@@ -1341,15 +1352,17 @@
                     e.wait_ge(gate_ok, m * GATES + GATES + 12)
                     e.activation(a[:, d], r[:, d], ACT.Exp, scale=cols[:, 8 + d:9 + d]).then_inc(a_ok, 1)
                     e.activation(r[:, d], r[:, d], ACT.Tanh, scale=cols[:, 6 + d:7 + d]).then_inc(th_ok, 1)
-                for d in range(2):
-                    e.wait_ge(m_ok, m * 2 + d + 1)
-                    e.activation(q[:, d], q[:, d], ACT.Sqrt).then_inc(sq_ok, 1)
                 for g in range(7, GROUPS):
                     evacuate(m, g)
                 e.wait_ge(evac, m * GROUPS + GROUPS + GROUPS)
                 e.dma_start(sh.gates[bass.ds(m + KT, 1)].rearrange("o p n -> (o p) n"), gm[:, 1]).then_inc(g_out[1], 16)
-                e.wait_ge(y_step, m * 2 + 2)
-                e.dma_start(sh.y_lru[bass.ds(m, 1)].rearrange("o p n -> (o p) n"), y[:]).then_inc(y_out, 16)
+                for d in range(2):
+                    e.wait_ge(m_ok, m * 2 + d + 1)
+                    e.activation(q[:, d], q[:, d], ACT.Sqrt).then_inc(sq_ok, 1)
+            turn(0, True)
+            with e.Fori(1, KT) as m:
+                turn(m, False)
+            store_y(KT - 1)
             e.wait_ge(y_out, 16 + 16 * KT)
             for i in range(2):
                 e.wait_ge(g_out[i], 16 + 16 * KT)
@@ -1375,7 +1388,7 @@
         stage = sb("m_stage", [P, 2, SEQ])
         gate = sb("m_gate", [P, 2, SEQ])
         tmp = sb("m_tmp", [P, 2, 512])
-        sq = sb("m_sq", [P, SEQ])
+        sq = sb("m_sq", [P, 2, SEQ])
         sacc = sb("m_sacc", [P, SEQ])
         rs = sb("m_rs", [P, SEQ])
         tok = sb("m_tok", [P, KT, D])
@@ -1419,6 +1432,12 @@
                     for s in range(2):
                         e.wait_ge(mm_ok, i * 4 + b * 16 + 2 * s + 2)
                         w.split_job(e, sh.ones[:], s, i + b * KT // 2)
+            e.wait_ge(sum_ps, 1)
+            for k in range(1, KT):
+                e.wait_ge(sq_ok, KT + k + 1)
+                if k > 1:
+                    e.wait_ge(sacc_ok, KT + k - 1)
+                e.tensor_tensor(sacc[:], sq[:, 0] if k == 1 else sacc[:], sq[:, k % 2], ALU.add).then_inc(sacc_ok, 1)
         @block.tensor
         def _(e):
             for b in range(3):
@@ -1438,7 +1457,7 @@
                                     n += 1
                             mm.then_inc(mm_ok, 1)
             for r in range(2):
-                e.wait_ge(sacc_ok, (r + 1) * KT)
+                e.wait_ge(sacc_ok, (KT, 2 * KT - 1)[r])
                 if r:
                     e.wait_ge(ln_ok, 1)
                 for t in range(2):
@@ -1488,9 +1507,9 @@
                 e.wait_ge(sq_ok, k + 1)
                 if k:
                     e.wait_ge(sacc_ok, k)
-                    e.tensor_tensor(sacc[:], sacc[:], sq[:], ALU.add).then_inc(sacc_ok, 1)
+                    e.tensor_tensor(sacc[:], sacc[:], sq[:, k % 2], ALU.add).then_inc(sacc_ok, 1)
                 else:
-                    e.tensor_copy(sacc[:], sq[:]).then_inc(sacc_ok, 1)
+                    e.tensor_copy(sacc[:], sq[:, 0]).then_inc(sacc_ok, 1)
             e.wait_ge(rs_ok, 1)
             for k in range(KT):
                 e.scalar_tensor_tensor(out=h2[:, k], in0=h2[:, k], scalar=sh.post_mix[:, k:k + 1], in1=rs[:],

● ● ●

● **What the exercise asks**: The lines to copy are those in the listing that contain the word "else".

● **Answer to this task**:
+                e.tensor_tensor(sacc[:], sq[:, 0] if k == 1 else sacc[:], sq[:, k % 2], ALU.add).then_inc(sacc_ok, 1)
                 else:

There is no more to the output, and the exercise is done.